> Work required: Copy nothing but the lines below running from the line containing "1664:1664 + P]" through the line containing "co_product, co_sums, co_added", both end lines included.

━━━ Data

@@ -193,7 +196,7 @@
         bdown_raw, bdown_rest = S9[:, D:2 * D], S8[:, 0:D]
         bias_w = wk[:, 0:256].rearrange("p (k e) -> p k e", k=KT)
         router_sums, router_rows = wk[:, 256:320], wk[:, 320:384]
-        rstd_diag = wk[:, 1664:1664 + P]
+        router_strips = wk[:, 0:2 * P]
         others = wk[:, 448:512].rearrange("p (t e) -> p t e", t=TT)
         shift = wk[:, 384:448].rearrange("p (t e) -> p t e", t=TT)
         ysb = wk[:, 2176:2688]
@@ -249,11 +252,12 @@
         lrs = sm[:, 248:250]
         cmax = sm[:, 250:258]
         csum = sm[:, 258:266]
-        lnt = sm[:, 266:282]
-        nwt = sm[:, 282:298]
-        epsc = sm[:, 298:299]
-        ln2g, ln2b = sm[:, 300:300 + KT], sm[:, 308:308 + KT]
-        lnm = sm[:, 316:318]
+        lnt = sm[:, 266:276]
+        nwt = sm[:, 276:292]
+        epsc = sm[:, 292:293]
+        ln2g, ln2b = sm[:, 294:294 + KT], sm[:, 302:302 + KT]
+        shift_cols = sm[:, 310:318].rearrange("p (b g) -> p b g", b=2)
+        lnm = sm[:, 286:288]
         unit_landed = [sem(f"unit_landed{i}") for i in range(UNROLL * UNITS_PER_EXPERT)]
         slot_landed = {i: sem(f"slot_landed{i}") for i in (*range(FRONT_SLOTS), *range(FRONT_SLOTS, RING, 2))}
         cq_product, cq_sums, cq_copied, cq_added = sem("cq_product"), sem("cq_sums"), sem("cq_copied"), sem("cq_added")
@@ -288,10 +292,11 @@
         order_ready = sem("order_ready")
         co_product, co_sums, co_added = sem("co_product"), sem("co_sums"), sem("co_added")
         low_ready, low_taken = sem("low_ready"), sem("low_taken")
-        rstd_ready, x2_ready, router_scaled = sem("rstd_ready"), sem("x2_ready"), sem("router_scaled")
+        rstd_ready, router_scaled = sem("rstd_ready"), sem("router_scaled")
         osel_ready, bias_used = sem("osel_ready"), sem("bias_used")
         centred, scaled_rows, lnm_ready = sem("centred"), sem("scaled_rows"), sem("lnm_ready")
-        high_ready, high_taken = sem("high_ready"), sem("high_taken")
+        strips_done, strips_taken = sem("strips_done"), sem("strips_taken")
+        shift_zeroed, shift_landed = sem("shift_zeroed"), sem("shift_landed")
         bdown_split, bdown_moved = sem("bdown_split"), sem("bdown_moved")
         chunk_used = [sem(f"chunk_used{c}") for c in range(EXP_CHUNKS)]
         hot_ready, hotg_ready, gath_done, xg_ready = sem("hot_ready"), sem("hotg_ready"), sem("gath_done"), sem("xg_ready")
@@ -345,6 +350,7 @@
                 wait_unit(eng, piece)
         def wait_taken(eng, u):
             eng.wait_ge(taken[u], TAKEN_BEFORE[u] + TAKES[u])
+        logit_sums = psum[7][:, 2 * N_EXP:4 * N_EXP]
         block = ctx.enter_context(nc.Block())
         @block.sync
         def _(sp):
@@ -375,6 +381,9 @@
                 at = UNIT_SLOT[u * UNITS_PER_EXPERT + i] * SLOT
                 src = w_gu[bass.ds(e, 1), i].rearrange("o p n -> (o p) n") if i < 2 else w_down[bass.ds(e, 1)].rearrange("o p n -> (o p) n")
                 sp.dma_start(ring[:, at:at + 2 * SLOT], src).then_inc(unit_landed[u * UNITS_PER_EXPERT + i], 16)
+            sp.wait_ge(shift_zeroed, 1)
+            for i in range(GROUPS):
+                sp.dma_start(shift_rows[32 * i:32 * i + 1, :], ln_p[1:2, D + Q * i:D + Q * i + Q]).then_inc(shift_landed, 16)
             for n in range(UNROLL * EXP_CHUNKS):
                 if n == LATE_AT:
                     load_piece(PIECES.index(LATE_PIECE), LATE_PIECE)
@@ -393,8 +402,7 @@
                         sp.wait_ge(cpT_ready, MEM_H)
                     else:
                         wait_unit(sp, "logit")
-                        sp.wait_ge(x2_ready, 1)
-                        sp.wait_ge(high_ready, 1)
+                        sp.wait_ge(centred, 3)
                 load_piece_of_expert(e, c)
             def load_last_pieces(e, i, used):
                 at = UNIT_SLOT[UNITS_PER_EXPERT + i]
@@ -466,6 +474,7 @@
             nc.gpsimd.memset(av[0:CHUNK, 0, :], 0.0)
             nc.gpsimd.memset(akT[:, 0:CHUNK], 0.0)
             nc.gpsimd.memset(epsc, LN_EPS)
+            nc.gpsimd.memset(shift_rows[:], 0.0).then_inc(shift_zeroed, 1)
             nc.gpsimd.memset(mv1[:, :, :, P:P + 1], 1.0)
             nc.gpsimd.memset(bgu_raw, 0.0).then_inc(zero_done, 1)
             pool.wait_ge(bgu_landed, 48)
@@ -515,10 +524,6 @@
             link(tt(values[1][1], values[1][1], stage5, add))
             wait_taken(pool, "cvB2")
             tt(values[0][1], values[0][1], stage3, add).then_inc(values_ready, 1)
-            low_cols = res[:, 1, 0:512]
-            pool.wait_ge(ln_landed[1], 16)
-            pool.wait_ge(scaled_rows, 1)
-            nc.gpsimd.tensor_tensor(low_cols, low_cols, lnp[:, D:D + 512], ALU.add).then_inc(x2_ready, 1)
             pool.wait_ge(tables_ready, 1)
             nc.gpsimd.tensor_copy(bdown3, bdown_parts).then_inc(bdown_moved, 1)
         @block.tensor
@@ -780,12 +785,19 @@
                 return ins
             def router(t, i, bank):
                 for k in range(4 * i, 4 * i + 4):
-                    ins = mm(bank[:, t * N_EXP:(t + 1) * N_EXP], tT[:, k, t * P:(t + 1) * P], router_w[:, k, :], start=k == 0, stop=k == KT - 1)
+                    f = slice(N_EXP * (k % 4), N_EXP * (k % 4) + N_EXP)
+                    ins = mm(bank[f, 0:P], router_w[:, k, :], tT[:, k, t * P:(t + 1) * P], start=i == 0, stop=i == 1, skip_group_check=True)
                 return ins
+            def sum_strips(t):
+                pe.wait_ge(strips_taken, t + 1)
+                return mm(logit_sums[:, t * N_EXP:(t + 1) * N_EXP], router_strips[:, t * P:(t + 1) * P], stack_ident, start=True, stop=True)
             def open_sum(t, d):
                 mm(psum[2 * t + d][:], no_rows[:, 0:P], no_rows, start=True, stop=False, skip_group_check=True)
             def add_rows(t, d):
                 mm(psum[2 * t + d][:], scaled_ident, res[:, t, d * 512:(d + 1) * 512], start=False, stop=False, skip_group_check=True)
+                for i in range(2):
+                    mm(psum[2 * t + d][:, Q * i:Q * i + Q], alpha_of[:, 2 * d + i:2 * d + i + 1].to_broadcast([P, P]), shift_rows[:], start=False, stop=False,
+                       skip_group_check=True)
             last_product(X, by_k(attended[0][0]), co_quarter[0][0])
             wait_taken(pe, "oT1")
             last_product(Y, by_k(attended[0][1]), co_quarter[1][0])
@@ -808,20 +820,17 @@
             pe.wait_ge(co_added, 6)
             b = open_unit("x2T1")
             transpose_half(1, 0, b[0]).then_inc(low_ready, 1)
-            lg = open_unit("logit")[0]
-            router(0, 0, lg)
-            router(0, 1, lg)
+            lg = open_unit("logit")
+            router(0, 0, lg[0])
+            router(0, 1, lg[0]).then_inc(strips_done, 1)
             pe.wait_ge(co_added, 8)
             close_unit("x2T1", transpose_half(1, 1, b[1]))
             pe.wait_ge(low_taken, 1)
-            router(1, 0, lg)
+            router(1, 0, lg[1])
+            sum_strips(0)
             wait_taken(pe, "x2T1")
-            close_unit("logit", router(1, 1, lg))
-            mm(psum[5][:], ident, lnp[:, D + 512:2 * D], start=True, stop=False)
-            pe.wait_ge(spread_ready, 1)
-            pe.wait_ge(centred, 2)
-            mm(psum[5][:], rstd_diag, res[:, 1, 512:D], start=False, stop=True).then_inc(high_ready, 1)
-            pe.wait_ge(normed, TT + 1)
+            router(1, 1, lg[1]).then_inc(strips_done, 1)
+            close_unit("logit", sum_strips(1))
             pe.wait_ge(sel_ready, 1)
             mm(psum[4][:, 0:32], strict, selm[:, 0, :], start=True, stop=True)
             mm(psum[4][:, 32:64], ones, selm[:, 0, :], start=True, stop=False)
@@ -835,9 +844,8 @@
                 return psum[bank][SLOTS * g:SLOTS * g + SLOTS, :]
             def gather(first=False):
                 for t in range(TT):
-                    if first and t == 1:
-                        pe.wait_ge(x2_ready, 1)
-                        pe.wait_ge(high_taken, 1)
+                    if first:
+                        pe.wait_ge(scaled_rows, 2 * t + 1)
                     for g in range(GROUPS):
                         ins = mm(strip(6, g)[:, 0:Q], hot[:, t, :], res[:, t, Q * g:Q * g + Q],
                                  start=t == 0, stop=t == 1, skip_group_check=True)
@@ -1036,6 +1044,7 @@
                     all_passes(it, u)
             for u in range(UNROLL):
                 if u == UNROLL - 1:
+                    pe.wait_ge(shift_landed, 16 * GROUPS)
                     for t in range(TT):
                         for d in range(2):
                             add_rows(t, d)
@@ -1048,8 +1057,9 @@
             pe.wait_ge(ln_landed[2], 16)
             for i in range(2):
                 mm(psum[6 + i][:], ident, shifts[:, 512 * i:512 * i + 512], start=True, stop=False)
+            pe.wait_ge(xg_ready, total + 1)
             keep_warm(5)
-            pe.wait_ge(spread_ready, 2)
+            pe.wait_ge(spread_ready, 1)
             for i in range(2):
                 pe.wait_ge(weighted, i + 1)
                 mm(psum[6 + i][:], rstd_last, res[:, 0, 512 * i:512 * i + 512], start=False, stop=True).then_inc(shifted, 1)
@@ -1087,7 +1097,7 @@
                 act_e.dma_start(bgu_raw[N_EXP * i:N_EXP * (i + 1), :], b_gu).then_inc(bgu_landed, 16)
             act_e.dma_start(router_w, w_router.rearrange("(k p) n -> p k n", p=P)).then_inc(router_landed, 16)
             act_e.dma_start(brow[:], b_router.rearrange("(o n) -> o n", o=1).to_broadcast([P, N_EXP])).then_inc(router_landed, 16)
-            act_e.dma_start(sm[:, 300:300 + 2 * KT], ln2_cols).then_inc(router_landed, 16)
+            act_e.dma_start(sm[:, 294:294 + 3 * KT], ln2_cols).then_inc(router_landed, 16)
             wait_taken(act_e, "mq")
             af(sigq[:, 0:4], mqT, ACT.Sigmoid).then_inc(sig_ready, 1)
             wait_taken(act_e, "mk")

━━━━━━

> Result of the exercise:
-        rstd_diag = wk[:, 1664:1664 + P]
+        router_strips = wk[:, 0:2 * P]
         others = wk[:, 448:512].rearrange("p (t e) -> p t e", t=TT)
         shift = wk[:, 384:448].rearrange("p (t e) -> p t e", t=TT)
         ysb = wk[:, 2176:2688]
@@ -249,11 +252,12 @@
         lrs = sm[:, 248:250]
         cmax = sm[:, 250:258]
         csum = sm[:, 258:266]
-        lnt = sm[:, 266:282]
-        nwt = sm[:, 282:298]
-        epsc = sm[:, 298:299]
-        ln2g, ln2b = sm[:, 300:300 + KT], sm[:, 308:308 + KT]
-        lnm = sm[:, 316:318]
+        lnt = sm[:, 266:276]
+        nwt = sm[:, 276:292]
+        epsc = sm[:, 292:293]
+        ln2g, ln2b = sm[:, 294:294 + KT], sm[:, 302:302 + KT]
+        shift_cols = sm[:, 310:318].rearrange("p (b g) -> p b g", b=2)
+        lnm = sm[:, 286:288]
         unit_landed = [sem(f"unit_landed{i}") for i in range(UNROLL * UNITS_PER_EXPERT)]
         slot_landed = {i: sem(f"slot_landed{i}") for i in (*range(FRONT_SLOTS), *range(FRONT_SLOTS, RING, 2))}
         cq_product, cq_sums, cq_copied, cq_added = sem("cq_product"), sem("cq_sums"), sem("cq_copied"), sem("cq_added")
@@ -288,10 +292,11 @@
         order_ready = sem("order_ready")
         co_product, co_sums, co_added = sem("co_product"), sem("co_sums"), sem("co_added")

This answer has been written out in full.